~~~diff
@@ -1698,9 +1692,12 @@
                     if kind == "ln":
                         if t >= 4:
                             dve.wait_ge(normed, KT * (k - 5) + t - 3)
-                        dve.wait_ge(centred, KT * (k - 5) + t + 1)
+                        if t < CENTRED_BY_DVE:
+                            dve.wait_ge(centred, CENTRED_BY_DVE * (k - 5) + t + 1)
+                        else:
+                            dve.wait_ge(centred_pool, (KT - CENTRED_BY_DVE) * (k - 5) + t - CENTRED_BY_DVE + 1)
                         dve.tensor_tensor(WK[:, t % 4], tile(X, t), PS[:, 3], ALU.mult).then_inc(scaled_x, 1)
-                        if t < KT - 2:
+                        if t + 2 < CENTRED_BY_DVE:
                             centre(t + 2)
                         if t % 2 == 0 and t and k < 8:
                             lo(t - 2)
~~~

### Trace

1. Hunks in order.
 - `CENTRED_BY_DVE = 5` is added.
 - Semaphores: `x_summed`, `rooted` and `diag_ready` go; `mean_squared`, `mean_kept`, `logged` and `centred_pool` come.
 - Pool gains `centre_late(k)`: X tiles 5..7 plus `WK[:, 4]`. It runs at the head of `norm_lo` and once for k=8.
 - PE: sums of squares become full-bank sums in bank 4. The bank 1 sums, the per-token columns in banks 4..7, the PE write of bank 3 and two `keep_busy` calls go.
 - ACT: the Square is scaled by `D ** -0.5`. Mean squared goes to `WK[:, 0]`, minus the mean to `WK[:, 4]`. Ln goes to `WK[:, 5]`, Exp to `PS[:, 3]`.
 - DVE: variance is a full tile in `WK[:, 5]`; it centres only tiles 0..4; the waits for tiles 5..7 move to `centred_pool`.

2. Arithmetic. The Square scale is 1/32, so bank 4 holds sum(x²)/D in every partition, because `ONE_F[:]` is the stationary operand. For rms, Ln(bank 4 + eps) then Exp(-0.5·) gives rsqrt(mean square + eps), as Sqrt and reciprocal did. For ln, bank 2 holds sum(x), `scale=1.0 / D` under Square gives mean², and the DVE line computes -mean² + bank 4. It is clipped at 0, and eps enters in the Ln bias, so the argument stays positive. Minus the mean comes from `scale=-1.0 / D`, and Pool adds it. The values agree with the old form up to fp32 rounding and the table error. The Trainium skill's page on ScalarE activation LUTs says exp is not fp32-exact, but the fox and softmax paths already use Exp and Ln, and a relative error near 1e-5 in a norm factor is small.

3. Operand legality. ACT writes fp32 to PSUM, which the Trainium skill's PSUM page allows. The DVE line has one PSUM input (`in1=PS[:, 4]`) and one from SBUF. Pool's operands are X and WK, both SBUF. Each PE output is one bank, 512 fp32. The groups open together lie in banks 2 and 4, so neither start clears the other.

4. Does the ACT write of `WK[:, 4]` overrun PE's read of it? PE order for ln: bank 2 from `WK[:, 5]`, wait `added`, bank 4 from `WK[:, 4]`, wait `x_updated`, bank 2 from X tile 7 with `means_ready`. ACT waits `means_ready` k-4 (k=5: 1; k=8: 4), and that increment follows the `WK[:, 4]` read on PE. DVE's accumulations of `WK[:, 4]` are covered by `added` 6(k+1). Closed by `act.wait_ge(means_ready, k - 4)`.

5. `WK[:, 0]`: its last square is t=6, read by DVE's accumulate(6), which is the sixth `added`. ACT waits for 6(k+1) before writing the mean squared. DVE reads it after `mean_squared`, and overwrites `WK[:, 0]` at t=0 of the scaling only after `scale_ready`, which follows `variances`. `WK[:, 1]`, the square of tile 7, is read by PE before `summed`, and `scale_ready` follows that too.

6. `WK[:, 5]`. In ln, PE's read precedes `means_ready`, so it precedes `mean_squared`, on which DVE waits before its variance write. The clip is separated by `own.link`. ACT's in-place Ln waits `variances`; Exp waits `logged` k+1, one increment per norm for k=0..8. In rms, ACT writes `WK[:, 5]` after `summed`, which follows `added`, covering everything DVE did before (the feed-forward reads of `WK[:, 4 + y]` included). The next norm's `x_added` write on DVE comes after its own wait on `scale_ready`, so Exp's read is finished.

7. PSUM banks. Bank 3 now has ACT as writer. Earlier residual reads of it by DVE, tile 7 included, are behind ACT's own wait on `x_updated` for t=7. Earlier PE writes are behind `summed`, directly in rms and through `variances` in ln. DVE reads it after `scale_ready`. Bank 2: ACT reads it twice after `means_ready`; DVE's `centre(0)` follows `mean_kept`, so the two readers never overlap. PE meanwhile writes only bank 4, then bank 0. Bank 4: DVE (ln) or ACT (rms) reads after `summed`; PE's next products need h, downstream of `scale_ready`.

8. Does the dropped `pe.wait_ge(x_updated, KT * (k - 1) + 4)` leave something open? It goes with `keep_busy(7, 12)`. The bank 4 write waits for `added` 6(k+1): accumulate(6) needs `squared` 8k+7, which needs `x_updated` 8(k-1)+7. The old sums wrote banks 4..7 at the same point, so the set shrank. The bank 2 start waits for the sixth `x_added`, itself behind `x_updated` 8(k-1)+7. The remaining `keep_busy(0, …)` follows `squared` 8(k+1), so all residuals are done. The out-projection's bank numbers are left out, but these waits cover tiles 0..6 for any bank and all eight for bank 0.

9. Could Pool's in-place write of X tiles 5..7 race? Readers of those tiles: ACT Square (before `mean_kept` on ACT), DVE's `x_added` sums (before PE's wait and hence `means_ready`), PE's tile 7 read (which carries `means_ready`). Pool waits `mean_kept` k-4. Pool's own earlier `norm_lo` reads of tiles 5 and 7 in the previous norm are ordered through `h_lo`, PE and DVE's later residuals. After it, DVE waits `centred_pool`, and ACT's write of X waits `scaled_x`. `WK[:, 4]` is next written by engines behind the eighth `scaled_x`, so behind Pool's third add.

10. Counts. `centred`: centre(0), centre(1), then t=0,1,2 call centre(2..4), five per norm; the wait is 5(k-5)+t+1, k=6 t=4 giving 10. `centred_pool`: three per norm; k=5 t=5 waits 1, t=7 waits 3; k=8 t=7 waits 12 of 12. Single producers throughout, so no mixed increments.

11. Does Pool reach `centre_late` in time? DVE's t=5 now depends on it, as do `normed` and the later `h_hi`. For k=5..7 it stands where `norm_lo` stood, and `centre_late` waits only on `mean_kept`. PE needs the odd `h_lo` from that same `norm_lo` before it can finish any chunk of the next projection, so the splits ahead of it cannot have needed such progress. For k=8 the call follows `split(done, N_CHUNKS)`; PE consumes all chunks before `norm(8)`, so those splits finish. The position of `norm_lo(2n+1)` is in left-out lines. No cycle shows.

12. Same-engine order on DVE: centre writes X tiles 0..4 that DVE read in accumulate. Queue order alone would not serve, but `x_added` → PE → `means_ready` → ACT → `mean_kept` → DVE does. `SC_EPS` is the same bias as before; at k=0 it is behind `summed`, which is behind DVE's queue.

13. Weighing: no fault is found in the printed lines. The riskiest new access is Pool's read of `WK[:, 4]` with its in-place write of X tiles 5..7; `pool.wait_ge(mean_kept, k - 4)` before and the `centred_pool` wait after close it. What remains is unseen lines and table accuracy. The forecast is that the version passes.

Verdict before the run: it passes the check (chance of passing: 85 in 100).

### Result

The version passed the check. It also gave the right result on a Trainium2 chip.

→ **Task brief**
The expected response is the full set of records, reproduced exactly.

→ **Result for this task**
~~~diff
@@ -1698,9 +1692,12 @@
                     if kind == "ln":
                         if t >= 4:
                             dve.wait_ge(normed, KT * (k - 5) + t - 3)
-                        dve.wait_ge(centred, KT * (k - 5) + t + 1)
+                        if t < CENTRED_BY_DVE:
+                            dve.wait_ge(centred, CENTRED_BY_DVE * (k - 5) + t + 1)
+                        else:
+                            dve.wait_ge(centred_pool, (KT - CENTRED_BY_DVE) * (k - 5) + t - CENTRED_BY_DVE + 1)
                         dve.tensor_tensor(WK[:, t % 4], tile(X, t), PS[:, 3], ALU.mult).then_inc(scaled_x, 1)
-                        if t < KT - 2:
+                        if t + 2 < CENTRED_BY_DVE:
                             centre(t + 2)
                         if t % 2 == 0 and t and k < 8:
                             lo(t - 2)
~~~

### Trace

1. Hunks in order.
 - `CENTRED_BY_DVE = 5` is added.
 - Semaphores: `x_summed`, `rooted` and `diag_ready` go; `mean_squared`, `mean_kept`, `logged` and `centred_pool` come.
 - Pool gains `centre_late(k)`: X tiles 5..7 plus `WK[:, 4]`. It runs at the head of `norm_lo` and once for k=8.
 - PE: sums of squares become full-bank sums in bank 4. The bank 1 sums, the per-token columns in banks 4..7, the PE write of bank 3 and two `keep_busy` calls go.
 - ACT: the Square is scaled by `D ** -0.5`. Mean squared goes to `WK[:, 0]`, minus the mean to `WK[:, 4]`. Ln goes to `WK[:, 5]`, Exp to `PS[:, 3]`.
 - DVE: variance is a full tile in `WK[:, 5]`; it centres only tiles 0..4; the waits for tiles 5..7 move to `centred_pool`.

2. Arithmetic. The Square scale is 1/32, so bank 4 holds sum(x²)/D in every partition, because `ONE_F[:]` is the stationary operand. For rms, Ln(bank 4 + eps) then Exp(-0.5·) gives rsqrt(mean square + eps), as Sqrt and reciprocal did. For ln, bank 2 holds sum(x), `scale=1.0 / D` under Square gives mean², and the DVE line computes -mean² + bank 4. It is clipped at 0, and eps enters in the Ln bias, so the argument stays positive. Minus the mean comes from `scale=-1.0 / D`, and Pool adds it. The values agree with the old form up to fp32 rounding and the table error. The Trainium skill's page on ScalarE activation LUTs says exp is not fp32-exact, but the fox and softmax paths already use Exp and Ln, and a relative error near 1e-5 in a norm factor is small.

3. Operand legality. ACT writes fp32 to PSUM, which the Trainium skill's PSUM page allows. The DVE line has one PSUM input (`in1=PS[:, 4]`) and one from SBUF. Pool's operands are X and WK, both SBUF. Each PE output is one bank, 512 fp32. The groups open together lie in banks 2 and 4, so neither start clears the other.

4. Does the ACT write of `WK[:, 4]` overrun PE's read of it? PE order for ln: bank 2 from `WK[:, 5]`, wait `added`, bank 4 from `WK[:, 4]`, wait `x_updated`, bank 2 from X tile 7 with `means_ready`. ACT waits `means_ready` k-4 (k=5: 1; k=8: 4), and that increment follows the `WK[:, 4]` read on PE. DVE's accumulations of `WK[:, 4]` are covered by `added` 6(k+1). Closed by `act.wait_ge(means_ready, k - 4)`.

5. `WK[:, 0]`: its last square is t=6, read by DVE's accumulate(6), which is the sixth `added`. ACT waits for 6(k+1) before writing the mean squared. DVE reads it after `mean_squared`, and overwrites `WK[:, 0]` at t=0 of the scaling only after `scale_ready`, which follows `variances`. `WK[:, 1]`, the square of tile 7, is read by PE before `summed`, and `scale_ready` follows that too.

6. `WK[:, 5]`. In ln, PE's read precedes `means_ready`, so it precedes `mean_squared`, on which DVE waits before its variance write. The clip is separated by `own.link`. ACT's in-place Ln waits `variances`; Exp waits `logged` k+1, one increment per norm for k=0..8. In rms, ACT writes `WK[:, 5]` after `summed`, which follows `added`, covering everything DVE did before (the feed-forward reads of `WK[:, 4 + y]` included). The next norm's `x_added` write on DVE comes after its own wait on `scale_ready`, so Exp's read is finished.

7. PSUM banks. Bank 3 now has ACT as writer. Earlier residual reads of it by DVE, tile 7 included, are behind ACT's own wait on `x_updated` for t=7. Earlier PE writes are behind `summed`, directly in rms and through `variances` in ln. DVE reads it after `scale_ready`. Bank 2: ACT reads it twice after `means_ready`; DVE's `centre(0)` follows `mean_kept`, so the two readers never overlap. PE meanwhile writes only bank 4, then bank 0. Bank 4: DVE (ln) or ACT (rms) reads after `summed`; PE's next products need h, downstream of `scale_ready`.

8. Does the dropped `pe.wait_ge(x_updated, KT * (k - 1) + 4)` leave something open? It goes with `keep_busy(7, 12)`. The bank 4 write waits for `added` 6(k+1): accumulate(6) needs `squared` 8k+7, which needs `x_updated` 8(k-1)+7. The old sums wrote banks 4..7 at the same point, so the set shrank. The bank 2 start waits for the sixth `x_added`, itself behind `x_updated` 8(k-1)+7. The remaining `keep_busy(0, …)` follows `squared` 8(k+1), so all residuals are done. The out-projection's bank numbers are left out, but these waits cover tiles 0..6 for any bank and all eight for bank 0.

9. Could Pool's in-place write of X tiles 5..7 race? Readers of those tiles: ACT Square (before `mean_kept` on ACT), DVE's `x_added` sums (before PE's wait and hence `means_ready`), PE's tile 7 read (which carries `means_ready`). Pool waits `mean_kept` k-4. Pool's own earlier `norm_lo` reads of tiles 5 and 7 in the previous norm are ordered through `h_lo`, PE and DVE's later residuals. After it, DVE waits `centred_pool`, and ACT's write of X waits `scaled_x`. `WK[:, 4]` is next written by engines behind the eighth `scaled_x`, so behind Pool's third add.

10. Counts. `centred`: centre(0), centre(1), then t=0,1,2 call centre(2..4), five per norm; the wait is 5(k-5)+t+1, k=6 t=4 giving 10. `centred_pool`: three per norm; k=5 t=5 waits 1, t=7 waits 3; k=8 t=7 waits 12 of 12. Single producers throughout, so no mixed increments.

11. Does Pool reach `centre_late` in time? DVE's t=5 now depends on it, as do `normed` and the later `h_hi`. For k=5..7 it stands where `norm_lo` stood, and `centre_late` waits only on `mean_kept`. PE needs the odd `h_lo` from that same `norm_lo` before it can finish any chunk of the next projection, so the splits ahead of it cannot have needed such progress. For k=8 the call follows `split(done, N_CHUNKS)`; PE consumes all chunks before `norm(8)`, so those splits finish. The position of `norm_lo(2n+1)` is in left-out lines. No cycle shows.

12. Same-engine order on DVE: centre writes X tiles 0..4 that DVE read in accumulate. Queue order alone would not serve, but `x_added` → PE → `means_ready` → ACT → `mean_kept` → DVE does. `SC_EPS` is the same bias as before; at k=0 it is behind `summed`, which is behind DVE's queue.

13. Weighing: no fault is found in the printed lines. The riskiest new access is Pool's read of `WK[:, 4]` with its in-place write of X tiles 5..7; `pool.wait_ge(mean_kept, k - 4)` before and the `centred_pool` wait after close it. What remains is unseen lines and table accuracy. The forecast is that the version passes.

Verdict before the run: it passes the check (chance of passing: 85 in 100).

### Result

The version passed the check. It also gave the right result on a Trainium2 chip.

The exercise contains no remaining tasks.